• _Provided information_
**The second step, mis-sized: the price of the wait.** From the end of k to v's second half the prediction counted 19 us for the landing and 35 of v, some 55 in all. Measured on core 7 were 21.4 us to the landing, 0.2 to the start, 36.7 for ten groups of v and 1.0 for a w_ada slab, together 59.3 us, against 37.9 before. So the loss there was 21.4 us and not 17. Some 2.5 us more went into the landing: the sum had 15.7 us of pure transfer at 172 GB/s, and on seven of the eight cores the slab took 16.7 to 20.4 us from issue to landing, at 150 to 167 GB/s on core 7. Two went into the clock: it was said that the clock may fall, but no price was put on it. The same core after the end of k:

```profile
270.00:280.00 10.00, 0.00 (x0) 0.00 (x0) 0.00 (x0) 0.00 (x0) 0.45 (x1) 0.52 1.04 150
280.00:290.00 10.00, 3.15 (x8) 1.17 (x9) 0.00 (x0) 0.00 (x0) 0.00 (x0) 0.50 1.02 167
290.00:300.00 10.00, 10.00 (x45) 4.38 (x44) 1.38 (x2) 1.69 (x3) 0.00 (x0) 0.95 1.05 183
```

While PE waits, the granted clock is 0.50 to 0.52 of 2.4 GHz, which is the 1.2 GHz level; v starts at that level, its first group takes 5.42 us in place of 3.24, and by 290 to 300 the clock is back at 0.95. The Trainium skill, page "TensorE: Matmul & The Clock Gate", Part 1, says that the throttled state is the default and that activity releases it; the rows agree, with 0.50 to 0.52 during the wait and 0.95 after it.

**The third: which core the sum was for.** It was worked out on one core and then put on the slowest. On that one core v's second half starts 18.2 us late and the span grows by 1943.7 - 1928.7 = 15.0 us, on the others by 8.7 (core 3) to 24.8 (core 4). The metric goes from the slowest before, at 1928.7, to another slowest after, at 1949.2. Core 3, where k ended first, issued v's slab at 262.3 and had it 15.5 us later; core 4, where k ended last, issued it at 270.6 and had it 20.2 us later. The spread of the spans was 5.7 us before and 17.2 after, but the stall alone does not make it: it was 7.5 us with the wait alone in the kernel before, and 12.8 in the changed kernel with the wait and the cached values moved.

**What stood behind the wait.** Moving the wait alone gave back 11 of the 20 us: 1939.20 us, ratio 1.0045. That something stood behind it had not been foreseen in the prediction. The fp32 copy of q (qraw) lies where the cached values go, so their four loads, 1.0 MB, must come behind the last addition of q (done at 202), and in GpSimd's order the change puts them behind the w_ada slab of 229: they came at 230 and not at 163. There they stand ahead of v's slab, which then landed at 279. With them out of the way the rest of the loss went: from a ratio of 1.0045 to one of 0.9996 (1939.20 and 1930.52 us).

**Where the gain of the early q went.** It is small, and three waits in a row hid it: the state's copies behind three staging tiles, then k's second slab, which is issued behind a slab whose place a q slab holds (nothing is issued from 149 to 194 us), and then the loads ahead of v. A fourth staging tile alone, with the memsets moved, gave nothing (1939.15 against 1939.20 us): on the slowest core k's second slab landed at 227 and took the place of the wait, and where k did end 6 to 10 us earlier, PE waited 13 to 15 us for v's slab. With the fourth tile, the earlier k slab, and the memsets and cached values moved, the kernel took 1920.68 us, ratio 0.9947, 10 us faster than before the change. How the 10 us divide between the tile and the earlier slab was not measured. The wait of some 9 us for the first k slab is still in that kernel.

• _What the exercise asks_
Wherever a line of the listing above contains the string "place", copy that line.

• _Response to the task_
While PE waits, the granted clock is 0.50 to 0.52 of 2.4 GHz, which is the 1.2 GHz level; v starts at that level, its first group takes 5.42 us in place of 3.24, and by 290 to 300 the clock is back at 0.95. The Trainium skill, page "TensorE: Matmul & The Clock Gate", Part 1, says that the throttled state is the default and that activity releases it; the rows agree, with 0.50 to 0.52 during the wait and 0.95 after it.
**Where the gain of the early q went.** It is small, and three waits in a row hid it: the state's copies behind three staging tiles, then k's second slab, which is issued behind a slab whose place a q slab holds (nothing is issued from 149 to 194 us), and then the loads ahead of v. A fourth staging tile alone, with the memsets moved, gave nothing (1939.15 against 1939.20 us): on the slowest core k's second slab landed at 227 and took the place of the wait, and where k did end 6 to 10 us earlier, PE waited 13 to 15 us for v's slab. With the fourth tile, the earlier k slab, and the memsets and cached values moved, the kernel took 1920.68 us, ratio 0.9947, 10 us faster than before the change. How the 10 us divide between the tile and the earlier slab was not measured. The wait of some 9 us for the first k slab is still in that kernel.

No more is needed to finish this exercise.